* **TO DO**
Copy out all the lines in the records that include the word "missed".

(Items listed in a dataset)
::::
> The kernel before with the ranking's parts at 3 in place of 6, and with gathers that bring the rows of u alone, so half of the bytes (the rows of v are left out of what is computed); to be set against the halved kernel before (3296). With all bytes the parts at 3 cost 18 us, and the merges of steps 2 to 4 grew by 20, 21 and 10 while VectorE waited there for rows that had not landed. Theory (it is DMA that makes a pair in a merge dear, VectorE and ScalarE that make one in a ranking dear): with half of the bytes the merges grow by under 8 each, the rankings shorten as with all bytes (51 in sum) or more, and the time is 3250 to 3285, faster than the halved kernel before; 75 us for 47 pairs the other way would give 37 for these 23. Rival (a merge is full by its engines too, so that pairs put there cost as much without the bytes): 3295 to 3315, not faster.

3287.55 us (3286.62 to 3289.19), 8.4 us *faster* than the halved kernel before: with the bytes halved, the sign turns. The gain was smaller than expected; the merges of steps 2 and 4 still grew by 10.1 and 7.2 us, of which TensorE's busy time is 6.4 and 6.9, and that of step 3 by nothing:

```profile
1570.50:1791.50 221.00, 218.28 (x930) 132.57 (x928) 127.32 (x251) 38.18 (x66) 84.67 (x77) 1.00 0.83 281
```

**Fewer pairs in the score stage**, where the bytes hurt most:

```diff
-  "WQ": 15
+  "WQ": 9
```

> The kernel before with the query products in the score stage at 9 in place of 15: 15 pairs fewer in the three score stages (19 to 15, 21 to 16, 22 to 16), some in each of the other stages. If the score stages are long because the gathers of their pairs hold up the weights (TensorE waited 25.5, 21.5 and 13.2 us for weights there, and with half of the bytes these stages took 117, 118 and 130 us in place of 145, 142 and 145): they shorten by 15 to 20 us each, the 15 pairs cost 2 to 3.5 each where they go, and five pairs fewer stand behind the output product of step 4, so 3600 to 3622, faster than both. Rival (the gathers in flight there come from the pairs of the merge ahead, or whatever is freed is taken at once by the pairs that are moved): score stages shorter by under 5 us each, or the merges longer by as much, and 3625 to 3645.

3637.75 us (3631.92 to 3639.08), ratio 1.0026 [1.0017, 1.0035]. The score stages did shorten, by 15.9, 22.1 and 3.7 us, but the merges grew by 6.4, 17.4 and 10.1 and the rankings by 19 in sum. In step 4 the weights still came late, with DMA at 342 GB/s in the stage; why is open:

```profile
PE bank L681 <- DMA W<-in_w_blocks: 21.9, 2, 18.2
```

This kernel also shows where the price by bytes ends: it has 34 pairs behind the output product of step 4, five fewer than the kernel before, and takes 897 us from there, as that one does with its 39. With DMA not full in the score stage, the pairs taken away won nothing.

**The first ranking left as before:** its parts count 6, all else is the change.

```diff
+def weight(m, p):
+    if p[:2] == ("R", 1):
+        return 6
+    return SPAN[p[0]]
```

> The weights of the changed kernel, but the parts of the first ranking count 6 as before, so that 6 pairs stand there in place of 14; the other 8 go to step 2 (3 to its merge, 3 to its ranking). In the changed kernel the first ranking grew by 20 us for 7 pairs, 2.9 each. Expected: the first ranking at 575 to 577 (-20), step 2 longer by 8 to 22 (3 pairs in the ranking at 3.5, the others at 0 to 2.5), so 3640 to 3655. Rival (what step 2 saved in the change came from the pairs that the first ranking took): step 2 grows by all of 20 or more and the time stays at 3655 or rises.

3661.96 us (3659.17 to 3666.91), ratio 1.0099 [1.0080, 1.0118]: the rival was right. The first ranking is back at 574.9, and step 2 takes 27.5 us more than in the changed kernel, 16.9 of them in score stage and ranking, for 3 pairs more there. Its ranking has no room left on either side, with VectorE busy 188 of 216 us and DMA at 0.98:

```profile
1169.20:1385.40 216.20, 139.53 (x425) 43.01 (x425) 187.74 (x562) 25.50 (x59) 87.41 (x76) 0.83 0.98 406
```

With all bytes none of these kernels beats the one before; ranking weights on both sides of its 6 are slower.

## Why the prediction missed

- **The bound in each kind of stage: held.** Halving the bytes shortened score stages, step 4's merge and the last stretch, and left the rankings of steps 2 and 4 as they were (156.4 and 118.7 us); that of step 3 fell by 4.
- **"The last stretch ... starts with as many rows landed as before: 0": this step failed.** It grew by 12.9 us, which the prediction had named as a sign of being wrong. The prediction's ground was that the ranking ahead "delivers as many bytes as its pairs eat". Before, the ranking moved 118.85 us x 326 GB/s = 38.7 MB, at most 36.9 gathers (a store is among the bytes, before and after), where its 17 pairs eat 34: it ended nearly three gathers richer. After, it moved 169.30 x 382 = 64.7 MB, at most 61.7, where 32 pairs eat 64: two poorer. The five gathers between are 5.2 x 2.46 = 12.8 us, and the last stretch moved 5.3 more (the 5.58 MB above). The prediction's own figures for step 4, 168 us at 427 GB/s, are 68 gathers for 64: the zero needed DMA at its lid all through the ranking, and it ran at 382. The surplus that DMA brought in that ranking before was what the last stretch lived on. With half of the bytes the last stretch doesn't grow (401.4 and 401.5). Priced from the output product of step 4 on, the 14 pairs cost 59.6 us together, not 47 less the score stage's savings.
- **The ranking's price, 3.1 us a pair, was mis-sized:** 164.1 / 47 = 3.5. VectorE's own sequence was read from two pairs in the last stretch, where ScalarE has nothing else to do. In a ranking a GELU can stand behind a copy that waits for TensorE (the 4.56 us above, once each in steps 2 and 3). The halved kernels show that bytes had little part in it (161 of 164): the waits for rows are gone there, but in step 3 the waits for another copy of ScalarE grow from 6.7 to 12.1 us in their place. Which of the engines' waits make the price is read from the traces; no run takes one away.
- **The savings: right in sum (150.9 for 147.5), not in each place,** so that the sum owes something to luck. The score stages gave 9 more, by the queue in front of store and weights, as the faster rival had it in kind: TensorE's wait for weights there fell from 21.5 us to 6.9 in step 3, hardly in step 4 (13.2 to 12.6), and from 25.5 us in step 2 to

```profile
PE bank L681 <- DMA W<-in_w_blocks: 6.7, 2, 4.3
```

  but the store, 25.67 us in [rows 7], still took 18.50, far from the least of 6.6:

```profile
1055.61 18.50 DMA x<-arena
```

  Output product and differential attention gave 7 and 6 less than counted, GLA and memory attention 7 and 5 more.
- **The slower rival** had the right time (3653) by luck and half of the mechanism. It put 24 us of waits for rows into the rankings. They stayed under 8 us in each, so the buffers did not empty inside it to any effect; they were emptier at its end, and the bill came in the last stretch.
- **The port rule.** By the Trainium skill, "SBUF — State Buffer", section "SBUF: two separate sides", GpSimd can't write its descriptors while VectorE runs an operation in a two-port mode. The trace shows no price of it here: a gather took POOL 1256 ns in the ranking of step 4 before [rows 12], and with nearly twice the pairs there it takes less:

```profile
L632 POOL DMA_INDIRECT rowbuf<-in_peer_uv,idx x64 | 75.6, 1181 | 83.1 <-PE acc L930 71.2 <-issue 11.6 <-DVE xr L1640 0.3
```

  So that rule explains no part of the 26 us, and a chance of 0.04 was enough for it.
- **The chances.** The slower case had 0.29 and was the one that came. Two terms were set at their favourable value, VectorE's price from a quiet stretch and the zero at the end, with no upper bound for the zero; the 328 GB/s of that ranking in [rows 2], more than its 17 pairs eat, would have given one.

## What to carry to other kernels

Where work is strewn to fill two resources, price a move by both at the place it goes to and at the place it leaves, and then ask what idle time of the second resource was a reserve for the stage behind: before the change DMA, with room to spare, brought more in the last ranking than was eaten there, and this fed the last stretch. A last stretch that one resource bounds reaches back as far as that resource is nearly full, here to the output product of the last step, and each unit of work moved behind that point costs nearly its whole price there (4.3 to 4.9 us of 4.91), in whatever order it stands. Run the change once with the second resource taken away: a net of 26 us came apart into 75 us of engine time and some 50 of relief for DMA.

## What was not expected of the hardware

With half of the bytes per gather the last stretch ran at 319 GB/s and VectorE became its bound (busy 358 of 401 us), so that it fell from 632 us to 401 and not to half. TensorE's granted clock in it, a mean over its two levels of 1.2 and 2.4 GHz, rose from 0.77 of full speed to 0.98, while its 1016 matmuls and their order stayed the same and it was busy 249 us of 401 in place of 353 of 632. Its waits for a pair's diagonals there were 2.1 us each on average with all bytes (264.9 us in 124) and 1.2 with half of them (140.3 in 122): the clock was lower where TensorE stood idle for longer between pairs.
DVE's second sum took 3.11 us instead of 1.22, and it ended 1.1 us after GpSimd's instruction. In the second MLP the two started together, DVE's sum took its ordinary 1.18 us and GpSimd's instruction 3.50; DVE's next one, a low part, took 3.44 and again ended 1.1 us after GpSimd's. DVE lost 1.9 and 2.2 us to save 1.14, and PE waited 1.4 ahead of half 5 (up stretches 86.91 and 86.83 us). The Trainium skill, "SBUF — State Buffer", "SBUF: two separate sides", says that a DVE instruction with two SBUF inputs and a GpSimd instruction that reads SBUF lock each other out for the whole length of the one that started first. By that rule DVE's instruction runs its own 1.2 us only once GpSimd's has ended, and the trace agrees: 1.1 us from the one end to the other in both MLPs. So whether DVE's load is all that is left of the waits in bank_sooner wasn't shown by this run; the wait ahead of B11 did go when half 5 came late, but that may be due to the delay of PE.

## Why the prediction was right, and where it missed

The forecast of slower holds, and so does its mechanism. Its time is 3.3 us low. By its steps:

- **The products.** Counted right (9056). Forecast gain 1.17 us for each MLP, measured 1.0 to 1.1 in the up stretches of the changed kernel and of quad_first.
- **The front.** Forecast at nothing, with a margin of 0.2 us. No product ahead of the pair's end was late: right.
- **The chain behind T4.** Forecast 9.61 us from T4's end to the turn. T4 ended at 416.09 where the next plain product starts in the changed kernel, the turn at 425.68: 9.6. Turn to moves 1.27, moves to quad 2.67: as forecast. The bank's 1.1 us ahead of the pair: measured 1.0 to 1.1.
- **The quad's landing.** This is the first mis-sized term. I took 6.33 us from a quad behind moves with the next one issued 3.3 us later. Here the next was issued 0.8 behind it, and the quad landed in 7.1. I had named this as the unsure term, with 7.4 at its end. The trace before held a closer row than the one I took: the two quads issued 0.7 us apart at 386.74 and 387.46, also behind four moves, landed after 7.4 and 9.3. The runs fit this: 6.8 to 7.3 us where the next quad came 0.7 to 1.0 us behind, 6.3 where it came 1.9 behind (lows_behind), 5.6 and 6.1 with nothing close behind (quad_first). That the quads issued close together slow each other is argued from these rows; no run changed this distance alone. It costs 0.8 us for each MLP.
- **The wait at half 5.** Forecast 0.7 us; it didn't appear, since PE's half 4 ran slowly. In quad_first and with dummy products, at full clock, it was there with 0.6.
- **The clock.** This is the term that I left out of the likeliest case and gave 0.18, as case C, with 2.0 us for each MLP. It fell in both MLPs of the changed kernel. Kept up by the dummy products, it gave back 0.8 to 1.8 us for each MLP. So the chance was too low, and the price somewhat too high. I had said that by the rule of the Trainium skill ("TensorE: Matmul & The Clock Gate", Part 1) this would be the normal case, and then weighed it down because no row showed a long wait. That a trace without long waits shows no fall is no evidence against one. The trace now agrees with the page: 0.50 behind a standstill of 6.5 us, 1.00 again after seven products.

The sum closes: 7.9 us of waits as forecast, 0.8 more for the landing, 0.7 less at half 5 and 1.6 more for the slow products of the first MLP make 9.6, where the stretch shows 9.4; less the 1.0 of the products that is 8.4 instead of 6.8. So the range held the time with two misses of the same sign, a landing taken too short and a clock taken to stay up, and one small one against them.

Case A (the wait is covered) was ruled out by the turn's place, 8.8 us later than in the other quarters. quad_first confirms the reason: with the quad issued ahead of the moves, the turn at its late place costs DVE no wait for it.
::::
* **TASK RESULT**
## Why the prediction missed
## Why the prediction was right, and where it missed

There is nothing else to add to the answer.